#### Entries provided

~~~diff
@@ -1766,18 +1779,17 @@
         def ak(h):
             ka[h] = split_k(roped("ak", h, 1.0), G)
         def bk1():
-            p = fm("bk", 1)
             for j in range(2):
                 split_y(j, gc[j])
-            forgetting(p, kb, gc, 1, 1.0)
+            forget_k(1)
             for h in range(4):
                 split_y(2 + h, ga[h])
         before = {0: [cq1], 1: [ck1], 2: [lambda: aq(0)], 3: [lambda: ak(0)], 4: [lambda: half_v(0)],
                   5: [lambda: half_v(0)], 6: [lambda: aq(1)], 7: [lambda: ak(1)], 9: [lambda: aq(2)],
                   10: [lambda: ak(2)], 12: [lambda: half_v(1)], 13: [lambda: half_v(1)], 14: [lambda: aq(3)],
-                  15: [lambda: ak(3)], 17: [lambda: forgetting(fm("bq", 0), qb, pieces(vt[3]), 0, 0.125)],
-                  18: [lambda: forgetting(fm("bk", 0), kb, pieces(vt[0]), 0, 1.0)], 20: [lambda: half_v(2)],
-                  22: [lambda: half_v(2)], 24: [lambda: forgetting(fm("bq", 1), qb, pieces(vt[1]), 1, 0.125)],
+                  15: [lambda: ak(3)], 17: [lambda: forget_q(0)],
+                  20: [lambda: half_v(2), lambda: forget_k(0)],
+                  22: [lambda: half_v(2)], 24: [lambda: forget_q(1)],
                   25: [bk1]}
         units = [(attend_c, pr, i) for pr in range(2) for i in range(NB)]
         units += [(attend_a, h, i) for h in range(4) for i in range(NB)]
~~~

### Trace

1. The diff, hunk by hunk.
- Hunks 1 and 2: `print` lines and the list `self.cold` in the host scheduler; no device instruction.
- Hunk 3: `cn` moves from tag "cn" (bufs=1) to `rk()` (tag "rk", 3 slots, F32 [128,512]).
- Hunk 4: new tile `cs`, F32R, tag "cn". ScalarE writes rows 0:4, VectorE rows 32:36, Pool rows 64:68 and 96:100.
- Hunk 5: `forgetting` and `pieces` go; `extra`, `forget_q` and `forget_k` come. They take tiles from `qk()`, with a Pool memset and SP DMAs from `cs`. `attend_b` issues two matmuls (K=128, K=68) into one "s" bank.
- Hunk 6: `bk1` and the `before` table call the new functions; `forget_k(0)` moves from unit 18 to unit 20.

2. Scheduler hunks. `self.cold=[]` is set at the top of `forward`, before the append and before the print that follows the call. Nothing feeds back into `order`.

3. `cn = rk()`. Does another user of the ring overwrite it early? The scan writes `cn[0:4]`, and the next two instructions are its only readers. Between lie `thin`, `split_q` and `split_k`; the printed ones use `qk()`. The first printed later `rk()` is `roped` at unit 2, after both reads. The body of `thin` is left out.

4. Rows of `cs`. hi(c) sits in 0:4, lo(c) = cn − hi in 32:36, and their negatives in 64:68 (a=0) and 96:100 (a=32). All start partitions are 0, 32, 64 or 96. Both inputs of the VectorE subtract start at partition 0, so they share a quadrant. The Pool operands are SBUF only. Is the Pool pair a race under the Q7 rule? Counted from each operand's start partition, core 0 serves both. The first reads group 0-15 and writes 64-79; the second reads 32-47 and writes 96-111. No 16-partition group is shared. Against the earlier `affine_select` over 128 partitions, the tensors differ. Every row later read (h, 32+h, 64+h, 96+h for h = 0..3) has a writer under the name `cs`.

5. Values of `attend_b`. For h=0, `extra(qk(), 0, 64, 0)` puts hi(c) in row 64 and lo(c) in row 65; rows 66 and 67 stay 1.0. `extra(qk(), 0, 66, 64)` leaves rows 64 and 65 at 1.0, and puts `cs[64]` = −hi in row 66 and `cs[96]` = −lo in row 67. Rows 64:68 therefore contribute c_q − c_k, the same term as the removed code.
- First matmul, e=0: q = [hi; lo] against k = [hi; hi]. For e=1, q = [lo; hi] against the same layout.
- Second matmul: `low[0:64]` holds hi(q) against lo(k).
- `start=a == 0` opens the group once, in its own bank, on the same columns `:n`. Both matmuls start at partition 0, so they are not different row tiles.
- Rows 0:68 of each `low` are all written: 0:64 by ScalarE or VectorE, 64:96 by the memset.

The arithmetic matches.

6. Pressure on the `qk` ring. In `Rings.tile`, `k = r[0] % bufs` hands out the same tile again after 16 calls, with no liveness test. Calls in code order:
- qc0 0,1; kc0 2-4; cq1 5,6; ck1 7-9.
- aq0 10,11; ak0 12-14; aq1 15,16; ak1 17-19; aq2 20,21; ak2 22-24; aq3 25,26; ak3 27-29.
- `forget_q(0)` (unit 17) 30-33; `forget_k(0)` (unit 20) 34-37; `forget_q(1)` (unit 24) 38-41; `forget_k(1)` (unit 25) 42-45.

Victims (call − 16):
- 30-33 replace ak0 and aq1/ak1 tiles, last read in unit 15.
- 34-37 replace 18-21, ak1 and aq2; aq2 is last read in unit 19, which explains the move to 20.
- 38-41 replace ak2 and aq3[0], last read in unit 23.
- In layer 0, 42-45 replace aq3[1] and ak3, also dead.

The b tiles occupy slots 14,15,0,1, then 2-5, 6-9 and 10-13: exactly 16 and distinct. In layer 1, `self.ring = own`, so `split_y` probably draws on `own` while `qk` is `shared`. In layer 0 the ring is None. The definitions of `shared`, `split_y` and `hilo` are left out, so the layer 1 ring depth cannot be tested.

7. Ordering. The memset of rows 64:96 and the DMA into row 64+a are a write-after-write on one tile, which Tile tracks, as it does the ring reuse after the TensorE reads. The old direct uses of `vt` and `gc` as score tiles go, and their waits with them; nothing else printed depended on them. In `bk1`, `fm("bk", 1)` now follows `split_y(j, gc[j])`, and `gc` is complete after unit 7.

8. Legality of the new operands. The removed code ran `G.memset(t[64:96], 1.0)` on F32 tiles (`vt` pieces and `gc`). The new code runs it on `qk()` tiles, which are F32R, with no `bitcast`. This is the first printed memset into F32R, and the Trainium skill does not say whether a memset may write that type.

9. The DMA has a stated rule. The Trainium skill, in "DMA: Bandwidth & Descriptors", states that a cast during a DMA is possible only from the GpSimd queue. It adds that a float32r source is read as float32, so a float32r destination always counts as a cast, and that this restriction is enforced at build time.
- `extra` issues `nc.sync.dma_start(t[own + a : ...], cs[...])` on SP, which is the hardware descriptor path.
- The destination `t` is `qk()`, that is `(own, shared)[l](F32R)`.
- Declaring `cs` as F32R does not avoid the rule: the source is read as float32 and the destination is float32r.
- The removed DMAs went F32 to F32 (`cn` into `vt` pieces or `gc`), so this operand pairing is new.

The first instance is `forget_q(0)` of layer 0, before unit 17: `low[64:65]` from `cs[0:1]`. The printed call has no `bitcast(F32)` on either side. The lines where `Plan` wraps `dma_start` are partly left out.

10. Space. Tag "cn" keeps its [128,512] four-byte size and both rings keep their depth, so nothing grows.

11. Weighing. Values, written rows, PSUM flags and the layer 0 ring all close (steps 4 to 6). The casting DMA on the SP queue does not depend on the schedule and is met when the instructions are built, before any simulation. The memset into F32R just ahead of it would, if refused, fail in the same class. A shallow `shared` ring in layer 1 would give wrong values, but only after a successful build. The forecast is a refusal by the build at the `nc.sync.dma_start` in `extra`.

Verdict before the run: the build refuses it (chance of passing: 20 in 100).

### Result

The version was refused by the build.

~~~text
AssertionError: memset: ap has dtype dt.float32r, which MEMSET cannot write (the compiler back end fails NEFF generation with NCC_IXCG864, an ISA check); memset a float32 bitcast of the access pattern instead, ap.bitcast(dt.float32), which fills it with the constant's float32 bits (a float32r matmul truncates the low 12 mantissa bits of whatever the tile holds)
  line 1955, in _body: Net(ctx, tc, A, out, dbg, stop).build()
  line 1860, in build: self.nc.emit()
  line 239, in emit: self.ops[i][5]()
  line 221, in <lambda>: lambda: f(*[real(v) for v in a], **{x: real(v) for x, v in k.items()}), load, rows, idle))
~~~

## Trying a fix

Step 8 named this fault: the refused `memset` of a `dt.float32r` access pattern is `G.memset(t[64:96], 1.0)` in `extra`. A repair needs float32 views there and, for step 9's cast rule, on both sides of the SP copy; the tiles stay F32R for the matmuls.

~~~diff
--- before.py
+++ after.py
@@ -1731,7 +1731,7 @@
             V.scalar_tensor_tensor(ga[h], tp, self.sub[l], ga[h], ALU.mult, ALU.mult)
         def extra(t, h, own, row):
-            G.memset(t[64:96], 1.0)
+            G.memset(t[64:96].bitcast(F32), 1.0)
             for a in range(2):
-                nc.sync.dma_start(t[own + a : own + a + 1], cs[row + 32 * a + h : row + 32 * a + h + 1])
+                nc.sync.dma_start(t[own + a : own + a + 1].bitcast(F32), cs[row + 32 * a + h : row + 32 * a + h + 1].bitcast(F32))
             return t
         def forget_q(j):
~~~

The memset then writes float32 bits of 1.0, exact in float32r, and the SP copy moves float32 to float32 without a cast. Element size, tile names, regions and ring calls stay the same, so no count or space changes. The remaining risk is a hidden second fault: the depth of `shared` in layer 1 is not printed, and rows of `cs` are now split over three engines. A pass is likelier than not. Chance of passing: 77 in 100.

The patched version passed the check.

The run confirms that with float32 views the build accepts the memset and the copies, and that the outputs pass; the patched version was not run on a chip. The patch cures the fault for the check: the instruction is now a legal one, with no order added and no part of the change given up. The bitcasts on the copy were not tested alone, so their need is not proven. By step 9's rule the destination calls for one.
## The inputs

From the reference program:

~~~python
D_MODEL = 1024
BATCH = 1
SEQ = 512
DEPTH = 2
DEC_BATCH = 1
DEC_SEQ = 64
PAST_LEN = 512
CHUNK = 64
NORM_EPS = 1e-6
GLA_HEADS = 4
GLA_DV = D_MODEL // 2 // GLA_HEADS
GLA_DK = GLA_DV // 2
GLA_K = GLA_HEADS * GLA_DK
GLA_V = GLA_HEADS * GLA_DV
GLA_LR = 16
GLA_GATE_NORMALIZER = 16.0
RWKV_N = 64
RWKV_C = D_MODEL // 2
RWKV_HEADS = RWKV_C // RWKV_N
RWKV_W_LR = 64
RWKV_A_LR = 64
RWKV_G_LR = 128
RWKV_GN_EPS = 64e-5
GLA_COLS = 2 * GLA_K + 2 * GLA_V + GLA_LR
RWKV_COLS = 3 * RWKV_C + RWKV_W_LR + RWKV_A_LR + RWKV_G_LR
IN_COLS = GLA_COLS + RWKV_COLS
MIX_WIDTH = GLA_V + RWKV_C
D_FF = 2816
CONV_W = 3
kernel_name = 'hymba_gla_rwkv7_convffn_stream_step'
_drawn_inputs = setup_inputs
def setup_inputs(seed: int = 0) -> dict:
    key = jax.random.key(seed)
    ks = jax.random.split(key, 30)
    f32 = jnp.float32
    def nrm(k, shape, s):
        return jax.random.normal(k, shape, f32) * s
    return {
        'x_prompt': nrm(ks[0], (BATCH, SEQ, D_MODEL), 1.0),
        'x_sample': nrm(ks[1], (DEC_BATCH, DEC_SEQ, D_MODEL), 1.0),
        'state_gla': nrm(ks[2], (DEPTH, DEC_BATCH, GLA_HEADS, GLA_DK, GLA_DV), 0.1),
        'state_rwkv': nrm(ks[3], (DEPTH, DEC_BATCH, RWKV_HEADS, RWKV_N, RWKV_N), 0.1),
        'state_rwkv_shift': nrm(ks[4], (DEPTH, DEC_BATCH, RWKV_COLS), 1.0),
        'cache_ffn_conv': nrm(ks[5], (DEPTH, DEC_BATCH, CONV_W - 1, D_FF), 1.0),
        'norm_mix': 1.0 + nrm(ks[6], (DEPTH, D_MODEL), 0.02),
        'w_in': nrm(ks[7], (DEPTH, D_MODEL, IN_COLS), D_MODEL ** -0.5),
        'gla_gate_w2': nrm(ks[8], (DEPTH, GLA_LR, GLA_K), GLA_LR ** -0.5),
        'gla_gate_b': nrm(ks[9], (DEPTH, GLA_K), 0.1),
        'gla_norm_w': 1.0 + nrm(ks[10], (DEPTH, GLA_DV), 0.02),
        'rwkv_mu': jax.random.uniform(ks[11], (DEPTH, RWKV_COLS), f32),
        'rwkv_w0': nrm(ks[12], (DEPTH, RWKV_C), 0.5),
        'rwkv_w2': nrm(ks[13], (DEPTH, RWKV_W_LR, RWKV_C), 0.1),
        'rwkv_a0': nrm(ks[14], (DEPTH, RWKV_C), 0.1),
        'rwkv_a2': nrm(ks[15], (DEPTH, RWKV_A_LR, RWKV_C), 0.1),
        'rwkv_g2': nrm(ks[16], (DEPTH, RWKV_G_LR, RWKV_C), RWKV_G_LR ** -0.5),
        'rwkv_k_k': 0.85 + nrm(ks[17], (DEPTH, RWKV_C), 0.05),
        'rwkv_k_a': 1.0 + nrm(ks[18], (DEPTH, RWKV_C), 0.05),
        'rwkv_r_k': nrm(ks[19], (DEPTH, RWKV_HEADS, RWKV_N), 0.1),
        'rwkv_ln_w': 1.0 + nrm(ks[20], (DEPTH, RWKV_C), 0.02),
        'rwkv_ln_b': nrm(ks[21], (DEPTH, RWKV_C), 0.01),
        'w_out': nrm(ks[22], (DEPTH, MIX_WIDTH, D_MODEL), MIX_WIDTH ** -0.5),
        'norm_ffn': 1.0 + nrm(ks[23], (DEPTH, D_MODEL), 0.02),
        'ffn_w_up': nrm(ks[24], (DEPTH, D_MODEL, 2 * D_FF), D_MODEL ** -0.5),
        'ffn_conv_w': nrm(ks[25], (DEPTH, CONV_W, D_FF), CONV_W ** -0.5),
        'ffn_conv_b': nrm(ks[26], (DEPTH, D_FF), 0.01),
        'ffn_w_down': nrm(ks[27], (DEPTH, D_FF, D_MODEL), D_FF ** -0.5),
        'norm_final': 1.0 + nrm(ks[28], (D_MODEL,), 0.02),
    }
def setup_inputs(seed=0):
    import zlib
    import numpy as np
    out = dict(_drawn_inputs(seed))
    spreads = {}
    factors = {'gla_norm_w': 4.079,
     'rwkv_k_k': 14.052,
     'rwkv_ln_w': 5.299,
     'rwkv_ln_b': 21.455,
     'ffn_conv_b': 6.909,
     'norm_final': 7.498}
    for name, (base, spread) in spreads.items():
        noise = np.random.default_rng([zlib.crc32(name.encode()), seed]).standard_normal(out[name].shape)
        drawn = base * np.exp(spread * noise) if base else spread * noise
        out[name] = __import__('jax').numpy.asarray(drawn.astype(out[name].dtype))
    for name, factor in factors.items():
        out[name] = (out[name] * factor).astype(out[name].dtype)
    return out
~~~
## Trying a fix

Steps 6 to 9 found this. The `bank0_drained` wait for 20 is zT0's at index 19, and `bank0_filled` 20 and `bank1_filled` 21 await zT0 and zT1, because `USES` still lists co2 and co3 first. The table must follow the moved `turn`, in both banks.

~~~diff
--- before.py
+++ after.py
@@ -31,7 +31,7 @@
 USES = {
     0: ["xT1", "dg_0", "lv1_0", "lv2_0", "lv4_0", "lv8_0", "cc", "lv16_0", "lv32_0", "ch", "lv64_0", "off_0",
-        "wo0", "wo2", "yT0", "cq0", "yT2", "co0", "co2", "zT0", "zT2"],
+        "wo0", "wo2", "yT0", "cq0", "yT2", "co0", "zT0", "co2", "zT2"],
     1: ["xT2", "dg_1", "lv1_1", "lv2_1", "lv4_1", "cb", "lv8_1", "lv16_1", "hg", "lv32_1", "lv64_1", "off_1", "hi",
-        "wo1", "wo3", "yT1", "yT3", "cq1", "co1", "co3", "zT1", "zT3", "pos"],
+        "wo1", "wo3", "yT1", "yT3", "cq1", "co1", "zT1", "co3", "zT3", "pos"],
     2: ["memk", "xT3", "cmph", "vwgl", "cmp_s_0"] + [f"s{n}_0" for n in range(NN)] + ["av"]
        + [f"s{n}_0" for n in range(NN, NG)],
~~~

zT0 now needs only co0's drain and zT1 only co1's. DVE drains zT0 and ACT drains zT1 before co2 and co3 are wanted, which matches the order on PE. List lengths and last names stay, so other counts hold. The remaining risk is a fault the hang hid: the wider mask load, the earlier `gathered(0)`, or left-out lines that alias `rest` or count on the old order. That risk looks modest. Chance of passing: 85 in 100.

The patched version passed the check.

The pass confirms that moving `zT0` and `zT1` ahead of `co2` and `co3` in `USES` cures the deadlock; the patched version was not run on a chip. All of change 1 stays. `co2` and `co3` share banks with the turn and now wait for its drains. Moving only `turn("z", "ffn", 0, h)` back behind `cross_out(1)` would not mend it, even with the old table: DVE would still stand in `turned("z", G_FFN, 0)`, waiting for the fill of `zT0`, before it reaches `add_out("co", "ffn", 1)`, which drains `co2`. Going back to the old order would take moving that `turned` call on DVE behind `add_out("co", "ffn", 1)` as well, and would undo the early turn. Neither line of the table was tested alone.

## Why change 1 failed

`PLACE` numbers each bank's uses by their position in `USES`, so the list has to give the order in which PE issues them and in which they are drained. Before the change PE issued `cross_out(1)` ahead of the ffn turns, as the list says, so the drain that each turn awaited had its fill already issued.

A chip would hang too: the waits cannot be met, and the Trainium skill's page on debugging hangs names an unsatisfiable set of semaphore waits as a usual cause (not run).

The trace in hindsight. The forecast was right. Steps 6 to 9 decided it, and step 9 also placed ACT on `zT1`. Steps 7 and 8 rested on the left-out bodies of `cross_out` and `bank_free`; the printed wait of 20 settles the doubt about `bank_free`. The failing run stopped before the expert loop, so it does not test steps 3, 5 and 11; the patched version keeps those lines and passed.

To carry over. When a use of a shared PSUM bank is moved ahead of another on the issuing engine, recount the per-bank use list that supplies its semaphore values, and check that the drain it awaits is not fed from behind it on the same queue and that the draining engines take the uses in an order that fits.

########

§ **Task requirements**
Starting with the line that holds "line 1860, in build: self.nc.emit()" and ending with the line that holds "line 221, in", retype every line in the data above exactly, and nothing else.

§ **Answer to the problem**
  line 1860, in build: self.nc.emit()
  line 239, in emit: self.ops[i][5]()
  line 221, in <lambda>: lambda: f(*[real(v) for v in a], **{x: real(v) for x, v in k.items()}), load, rows, idle))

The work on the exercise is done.